## EXERCISE GOAL
In the listing below, repeat exactly every line from the first through the line containing "- That 16 differential", with nothing else.

## DATA SHOWN
----

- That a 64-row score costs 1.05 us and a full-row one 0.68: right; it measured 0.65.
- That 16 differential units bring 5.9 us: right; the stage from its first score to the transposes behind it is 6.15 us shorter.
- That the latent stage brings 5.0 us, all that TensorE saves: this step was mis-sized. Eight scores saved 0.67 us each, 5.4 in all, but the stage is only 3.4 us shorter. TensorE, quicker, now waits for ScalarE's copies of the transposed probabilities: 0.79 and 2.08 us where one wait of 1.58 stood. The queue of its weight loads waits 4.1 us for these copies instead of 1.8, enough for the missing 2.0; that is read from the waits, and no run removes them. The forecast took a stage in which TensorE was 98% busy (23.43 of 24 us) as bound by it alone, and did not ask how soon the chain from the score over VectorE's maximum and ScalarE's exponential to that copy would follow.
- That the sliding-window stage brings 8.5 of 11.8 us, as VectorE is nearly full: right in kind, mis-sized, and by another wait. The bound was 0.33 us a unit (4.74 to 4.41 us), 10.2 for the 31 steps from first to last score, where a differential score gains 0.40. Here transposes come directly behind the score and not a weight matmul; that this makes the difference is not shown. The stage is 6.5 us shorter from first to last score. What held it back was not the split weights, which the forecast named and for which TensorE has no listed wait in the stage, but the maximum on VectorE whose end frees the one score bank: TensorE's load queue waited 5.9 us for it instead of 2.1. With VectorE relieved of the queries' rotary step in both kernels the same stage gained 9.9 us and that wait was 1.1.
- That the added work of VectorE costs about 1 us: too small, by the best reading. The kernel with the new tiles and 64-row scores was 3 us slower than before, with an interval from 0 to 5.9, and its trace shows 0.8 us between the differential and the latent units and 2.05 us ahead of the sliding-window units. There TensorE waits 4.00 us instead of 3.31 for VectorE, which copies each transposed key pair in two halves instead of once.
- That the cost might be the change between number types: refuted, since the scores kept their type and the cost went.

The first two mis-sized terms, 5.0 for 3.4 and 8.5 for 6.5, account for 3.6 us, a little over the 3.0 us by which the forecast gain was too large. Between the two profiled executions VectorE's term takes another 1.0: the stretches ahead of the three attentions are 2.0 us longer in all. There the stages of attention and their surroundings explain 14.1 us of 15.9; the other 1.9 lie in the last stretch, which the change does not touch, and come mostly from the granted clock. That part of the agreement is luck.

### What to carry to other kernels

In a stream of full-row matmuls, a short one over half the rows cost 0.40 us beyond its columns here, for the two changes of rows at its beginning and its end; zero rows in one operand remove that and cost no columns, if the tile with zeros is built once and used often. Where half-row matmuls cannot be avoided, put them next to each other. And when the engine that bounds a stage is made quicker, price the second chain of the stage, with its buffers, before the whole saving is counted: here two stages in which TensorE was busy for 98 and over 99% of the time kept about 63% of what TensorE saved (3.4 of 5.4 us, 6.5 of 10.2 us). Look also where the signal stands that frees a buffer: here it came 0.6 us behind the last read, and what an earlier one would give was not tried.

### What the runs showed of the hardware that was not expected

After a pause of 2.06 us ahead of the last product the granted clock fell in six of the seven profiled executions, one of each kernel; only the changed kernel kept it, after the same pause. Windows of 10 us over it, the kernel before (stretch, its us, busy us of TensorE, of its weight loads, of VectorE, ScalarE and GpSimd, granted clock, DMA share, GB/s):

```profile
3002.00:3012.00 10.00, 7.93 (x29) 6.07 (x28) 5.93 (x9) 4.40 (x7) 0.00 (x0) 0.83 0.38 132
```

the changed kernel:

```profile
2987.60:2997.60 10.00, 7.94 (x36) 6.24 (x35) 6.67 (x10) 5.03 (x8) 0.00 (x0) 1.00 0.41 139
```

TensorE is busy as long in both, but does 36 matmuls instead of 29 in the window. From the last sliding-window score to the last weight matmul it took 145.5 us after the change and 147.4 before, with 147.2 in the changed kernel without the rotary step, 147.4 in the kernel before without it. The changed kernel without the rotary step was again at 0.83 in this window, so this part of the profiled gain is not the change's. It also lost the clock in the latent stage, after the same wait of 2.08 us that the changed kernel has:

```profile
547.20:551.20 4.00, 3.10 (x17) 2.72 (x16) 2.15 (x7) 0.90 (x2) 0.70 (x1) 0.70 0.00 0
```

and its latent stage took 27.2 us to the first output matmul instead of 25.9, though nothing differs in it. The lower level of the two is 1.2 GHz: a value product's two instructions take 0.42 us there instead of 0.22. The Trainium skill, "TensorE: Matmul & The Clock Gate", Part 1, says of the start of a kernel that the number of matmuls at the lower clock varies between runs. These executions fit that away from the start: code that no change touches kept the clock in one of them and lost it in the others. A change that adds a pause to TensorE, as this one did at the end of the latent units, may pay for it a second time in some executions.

----

## RESPONSE BELOW
- That a 64-row score costs 1.05 us and a full-row one 0.68: right; it measured 0.65.
- That 16 differential units bring 5.9 us: right; the stage from its first score to the transposes behind it is 6.15 us shorter.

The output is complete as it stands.